### Problem description
From the following material, say how many lines have "LDWEIGHTS" in them; write only the number.

### The records
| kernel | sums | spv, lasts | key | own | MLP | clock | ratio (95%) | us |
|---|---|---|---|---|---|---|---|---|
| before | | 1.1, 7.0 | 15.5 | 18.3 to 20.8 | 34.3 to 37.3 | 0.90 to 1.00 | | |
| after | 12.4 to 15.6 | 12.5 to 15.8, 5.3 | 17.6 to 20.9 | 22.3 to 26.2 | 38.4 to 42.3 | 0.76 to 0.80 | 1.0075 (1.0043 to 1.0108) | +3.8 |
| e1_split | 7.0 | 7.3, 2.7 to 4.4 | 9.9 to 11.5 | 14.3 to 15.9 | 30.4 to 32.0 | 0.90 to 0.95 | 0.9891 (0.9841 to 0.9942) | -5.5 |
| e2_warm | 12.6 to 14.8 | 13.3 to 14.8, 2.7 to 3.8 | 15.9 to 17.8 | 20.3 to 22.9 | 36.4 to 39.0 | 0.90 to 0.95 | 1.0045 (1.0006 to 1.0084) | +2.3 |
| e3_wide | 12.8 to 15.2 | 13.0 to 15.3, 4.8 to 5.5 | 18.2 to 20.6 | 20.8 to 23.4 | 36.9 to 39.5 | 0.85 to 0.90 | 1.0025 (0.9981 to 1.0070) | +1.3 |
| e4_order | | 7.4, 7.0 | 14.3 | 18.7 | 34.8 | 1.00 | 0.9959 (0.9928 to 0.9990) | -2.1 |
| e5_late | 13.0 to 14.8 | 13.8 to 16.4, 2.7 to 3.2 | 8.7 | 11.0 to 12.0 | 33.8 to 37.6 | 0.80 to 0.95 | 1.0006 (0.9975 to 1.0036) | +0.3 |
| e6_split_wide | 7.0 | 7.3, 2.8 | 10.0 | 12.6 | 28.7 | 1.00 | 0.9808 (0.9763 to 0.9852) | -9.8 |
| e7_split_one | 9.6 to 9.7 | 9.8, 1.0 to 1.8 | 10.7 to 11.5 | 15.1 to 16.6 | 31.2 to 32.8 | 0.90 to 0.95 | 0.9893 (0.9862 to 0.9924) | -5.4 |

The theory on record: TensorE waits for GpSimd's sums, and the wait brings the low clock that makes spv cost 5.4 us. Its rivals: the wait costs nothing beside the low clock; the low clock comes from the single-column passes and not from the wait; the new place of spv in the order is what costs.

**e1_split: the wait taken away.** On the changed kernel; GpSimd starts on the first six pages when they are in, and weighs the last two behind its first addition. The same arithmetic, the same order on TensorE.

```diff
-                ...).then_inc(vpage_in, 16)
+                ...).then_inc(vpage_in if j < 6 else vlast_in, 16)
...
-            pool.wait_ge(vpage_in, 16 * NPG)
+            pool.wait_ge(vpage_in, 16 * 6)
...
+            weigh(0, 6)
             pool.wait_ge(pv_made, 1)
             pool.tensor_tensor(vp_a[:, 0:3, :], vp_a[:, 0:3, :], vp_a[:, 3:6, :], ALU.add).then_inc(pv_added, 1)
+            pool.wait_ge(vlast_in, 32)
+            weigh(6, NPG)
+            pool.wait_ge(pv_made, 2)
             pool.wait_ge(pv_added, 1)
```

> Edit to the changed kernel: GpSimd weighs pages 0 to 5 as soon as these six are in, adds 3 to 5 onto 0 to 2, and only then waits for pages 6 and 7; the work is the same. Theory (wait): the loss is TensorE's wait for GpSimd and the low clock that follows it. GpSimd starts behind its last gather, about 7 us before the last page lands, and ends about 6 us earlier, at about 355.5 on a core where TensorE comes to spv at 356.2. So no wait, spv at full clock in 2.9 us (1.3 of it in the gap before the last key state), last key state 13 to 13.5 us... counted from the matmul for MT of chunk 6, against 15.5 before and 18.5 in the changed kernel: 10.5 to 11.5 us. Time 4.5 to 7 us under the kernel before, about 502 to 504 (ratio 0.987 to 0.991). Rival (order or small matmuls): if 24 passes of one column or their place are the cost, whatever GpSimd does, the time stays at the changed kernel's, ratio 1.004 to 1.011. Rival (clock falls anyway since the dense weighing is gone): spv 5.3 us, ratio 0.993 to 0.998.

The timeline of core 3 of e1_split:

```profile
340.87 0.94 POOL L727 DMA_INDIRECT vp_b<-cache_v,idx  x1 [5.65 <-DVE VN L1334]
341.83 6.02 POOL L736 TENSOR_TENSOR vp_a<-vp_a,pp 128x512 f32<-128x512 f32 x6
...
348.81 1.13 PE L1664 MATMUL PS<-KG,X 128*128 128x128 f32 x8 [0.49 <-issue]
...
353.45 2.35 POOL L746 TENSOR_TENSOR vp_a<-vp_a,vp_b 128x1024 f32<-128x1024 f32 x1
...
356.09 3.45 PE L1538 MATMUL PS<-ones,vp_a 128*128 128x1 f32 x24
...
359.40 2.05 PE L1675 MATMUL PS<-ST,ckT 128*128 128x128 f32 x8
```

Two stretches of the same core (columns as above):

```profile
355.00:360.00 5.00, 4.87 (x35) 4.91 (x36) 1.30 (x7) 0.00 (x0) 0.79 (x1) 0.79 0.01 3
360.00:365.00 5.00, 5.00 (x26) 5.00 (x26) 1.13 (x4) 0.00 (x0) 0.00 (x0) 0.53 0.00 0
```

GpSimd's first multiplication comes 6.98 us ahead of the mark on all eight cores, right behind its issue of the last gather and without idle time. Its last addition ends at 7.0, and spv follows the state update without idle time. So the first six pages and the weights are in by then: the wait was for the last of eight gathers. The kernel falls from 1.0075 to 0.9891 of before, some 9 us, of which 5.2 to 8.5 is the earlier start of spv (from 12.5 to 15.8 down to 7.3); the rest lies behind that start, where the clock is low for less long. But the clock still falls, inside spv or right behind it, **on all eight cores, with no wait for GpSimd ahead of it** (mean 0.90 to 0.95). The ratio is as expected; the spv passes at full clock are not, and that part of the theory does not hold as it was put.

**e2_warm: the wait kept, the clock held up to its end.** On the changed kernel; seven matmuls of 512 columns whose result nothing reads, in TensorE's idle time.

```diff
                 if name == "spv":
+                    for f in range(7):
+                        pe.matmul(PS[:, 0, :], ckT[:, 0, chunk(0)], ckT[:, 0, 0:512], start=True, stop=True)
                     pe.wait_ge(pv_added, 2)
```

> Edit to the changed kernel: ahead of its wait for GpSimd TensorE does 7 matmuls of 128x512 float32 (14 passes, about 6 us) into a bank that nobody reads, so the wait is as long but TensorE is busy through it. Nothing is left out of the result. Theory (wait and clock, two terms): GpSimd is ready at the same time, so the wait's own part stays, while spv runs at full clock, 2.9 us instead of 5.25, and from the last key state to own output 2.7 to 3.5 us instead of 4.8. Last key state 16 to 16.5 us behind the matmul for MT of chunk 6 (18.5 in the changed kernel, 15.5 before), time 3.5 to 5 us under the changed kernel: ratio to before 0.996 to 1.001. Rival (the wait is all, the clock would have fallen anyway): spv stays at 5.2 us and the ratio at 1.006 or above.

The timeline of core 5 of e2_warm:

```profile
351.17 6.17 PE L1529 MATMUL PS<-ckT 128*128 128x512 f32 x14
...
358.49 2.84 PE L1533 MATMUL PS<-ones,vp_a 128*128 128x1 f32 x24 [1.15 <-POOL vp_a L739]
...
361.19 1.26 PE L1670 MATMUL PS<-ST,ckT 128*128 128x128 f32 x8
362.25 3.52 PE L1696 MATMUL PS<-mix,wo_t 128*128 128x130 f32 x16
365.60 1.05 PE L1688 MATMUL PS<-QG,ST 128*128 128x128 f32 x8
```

==

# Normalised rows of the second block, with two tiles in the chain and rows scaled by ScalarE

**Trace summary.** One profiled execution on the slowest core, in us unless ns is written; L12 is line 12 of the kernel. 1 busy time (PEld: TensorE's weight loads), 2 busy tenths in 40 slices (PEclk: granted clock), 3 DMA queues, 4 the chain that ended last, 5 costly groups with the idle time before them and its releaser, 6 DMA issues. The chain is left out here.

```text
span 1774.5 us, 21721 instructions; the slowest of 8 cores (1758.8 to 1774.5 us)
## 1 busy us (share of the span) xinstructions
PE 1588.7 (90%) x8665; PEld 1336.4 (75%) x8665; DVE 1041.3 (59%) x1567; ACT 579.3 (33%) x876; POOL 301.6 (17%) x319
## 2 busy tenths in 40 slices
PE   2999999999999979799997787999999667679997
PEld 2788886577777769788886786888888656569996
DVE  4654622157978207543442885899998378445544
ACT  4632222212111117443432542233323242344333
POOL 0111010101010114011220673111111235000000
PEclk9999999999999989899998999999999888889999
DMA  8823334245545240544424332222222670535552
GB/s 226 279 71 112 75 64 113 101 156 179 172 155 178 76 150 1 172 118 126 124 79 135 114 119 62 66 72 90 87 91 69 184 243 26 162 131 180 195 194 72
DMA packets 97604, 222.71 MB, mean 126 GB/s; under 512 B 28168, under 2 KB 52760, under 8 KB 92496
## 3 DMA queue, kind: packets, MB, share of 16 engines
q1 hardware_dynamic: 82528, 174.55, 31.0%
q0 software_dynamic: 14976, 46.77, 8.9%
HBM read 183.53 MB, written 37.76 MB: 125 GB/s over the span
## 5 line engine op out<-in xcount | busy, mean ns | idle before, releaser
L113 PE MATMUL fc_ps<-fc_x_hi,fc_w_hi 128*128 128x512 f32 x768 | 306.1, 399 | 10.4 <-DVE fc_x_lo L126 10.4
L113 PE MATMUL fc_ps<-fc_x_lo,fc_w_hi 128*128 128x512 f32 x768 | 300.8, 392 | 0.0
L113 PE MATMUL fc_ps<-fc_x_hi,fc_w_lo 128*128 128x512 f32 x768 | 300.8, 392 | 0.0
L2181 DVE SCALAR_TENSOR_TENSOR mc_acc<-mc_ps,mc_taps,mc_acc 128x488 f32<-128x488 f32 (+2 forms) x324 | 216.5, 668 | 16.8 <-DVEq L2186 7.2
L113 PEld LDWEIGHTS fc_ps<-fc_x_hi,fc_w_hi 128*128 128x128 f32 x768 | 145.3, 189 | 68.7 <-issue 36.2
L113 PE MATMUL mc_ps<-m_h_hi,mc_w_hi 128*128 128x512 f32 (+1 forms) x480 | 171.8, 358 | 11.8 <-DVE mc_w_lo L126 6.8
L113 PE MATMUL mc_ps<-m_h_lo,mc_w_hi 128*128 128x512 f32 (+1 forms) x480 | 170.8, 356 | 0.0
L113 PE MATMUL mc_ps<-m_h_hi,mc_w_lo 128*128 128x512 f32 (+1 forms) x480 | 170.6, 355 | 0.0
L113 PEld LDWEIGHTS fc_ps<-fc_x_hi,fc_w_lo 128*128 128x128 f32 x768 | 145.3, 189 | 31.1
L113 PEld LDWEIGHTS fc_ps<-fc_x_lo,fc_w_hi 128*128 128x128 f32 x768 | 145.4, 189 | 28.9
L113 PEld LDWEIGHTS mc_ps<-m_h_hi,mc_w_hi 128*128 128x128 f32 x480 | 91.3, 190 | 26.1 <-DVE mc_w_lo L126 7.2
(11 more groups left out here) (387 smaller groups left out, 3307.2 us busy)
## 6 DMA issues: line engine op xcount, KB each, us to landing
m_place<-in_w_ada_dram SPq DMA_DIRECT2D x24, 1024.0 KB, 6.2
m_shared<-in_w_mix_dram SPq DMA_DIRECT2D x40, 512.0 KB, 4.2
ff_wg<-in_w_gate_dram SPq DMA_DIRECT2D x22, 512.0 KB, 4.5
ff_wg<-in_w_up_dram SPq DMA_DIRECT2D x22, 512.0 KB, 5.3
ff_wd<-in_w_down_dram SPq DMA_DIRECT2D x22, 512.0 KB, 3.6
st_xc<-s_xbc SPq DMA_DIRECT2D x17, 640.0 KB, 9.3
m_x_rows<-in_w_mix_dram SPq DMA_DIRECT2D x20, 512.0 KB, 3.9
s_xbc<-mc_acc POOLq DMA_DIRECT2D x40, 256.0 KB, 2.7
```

### Solution
4